Every line below from the one containing "- gy[0] goes" through the one containing "- Bank 7: ACT" must be transcribed exactly. Omit all lines outside that stretch.

Given information section start

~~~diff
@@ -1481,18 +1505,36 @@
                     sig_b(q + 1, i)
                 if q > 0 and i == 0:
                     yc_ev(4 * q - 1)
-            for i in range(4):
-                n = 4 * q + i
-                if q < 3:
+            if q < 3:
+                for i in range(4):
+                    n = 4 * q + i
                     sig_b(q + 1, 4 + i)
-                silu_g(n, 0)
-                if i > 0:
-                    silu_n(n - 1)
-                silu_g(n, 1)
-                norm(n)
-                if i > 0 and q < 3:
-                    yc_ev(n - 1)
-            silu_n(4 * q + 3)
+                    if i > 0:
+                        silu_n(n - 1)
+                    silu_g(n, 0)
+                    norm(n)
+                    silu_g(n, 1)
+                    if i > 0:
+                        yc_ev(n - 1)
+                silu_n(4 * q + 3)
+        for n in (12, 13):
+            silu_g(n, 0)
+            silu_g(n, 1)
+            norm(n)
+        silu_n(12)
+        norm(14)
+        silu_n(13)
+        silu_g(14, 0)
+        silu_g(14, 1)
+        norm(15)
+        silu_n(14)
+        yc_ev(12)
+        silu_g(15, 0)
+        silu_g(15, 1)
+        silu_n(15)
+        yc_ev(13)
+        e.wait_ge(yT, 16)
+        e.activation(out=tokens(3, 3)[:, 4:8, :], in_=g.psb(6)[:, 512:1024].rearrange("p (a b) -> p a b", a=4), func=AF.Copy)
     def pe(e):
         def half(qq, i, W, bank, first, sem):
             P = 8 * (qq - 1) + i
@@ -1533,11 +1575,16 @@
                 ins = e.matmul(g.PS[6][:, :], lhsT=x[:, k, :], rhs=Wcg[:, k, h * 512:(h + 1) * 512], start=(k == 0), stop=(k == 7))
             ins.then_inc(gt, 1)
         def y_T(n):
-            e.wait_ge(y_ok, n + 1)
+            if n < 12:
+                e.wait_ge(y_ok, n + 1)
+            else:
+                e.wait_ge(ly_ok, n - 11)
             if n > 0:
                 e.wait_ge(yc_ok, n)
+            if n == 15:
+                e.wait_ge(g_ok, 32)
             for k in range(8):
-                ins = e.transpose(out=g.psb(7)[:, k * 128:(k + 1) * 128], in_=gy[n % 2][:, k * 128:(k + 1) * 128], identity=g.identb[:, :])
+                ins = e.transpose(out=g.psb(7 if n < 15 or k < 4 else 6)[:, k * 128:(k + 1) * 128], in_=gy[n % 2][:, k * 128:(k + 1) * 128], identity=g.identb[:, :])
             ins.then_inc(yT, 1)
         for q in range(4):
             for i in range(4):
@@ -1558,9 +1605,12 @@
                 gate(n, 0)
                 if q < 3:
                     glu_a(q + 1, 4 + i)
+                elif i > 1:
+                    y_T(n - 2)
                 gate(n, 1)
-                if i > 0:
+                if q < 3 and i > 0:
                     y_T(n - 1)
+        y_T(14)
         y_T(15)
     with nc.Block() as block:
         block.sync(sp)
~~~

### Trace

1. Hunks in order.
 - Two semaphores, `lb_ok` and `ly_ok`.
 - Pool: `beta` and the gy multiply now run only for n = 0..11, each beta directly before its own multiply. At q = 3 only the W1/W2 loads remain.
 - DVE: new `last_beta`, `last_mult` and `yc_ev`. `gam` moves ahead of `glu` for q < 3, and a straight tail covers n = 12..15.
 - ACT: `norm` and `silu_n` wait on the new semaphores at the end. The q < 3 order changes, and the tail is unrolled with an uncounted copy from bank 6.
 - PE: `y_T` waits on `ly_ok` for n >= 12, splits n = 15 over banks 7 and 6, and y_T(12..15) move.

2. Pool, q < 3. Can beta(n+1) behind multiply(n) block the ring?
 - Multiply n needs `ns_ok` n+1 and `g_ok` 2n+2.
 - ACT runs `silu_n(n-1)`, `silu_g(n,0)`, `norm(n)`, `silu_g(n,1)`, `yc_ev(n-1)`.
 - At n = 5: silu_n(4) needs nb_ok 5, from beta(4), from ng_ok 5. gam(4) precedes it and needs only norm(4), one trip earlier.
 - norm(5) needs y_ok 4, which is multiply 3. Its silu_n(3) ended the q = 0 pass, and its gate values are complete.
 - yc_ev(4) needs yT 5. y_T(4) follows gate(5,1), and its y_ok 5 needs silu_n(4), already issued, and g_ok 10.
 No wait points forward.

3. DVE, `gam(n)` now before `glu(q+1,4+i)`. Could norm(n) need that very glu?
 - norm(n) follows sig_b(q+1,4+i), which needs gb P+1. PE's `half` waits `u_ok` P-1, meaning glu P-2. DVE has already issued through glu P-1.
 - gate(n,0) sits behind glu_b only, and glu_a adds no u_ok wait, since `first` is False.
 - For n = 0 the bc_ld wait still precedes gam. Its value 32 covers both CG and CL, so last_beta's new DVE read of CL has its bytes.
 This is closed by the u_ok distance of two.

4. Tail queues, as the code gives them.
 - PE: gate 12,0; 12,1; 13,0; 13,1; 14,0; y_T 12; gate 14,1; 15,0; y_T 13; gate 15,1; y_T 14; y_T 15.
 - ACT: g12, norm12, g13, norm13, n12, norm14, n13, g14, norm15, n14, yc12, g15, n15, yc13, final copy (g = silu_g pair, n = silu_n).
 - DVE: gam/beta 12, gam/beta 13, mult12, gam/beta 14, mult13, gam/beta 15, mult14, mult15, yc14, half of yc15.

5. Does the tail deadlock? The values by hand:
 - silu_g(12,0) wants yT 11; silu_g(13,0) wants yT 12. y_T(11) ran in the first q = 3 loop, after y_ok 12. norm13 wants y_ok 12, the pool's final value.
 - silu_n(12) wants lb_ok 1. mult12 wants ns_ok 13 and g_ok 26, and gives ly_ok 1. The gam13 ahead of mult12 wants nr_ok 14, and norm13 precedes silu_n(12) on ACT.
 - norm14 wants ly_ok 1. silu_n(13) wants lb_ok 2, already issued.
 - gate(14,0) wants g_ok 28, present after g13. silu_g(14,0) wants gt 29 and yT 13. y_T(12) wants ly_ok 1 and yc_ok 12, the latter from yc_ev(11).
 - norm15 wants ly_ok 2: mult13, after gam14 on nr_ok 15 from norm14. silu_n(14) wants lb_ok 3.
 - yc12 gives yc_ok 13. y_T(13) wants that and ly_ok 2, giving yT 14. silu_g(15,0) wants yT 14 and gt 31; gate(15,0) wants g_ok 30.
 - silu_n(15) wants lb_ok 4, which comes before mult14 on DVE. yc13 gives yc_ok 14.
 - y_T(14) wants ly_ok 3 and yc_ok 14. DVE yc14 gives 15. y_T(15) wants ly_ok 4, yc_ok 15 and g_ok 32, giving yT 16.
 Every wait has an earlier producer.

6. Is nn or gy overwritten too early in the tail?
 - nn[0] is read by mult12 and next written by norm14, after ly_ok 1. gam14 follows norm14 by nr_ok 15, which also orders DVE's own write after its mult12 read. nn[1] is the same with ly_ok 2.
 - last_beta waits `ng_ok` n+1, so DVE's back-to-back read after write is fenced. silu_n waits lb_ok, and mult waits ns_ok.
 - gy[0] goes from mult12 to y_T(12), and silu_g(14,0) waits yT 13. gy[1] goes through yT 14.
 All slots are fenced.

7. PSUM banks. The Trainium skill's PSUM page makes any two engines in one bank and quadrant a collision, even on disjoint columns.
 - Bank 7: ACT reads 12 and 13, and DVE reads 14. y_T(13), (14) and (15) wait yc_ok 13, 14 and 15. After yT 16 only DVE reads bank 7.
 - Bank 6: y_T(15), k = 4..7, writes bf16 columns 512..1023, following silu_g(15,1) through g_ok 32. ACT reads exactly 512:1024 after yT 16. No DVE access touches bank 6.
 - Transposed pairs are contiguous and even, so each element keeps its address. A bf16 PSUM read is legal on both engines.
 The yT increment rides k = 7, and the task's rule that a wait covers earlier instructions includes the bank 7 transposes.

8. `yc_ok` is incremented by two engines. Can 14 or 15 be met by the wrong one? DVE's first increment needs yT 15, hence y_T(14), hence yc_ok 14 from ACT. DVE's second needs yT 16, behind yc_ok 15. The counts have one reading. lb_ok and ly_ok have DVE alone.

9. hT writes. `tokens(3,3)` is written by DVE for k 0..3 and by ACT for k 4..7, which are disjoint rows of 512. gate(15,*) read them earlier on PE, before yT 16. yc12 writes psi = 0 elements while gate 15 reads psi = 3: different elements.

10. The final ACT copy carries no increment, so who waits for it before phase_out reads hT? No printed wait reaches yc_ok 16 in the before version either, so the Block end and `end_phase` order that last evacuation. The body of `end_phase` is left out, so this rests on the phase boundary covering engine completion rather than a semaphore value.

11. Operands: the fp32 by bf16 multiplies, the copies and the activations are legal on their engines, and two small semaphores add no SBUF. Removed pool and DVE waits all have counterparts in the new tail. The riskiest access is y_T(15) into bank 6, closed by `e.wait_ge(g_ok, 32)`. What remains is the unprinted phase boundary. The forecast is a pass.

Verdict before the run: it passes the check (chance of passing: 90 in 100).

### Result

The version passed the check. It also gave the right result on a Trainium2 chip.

Given information section end

Output>
 - gy[0] goes from mult12 to y_T(12), and silu_g(14,0) waits yT 13. gy[1] goes through yT 14.
 All slots are fenced.

7. PSUM banks. The Trainium skill's PSUM page makes any two engines in one bank and quadrant a collision, even on disjoint columns.
 - Bank 7: ACT reads 12 and 13, and DVE reads 14. y_T(13), (14) and (15) wait yc_ok 13, 14 and 15. After yT 16 only DVE reads bank 7.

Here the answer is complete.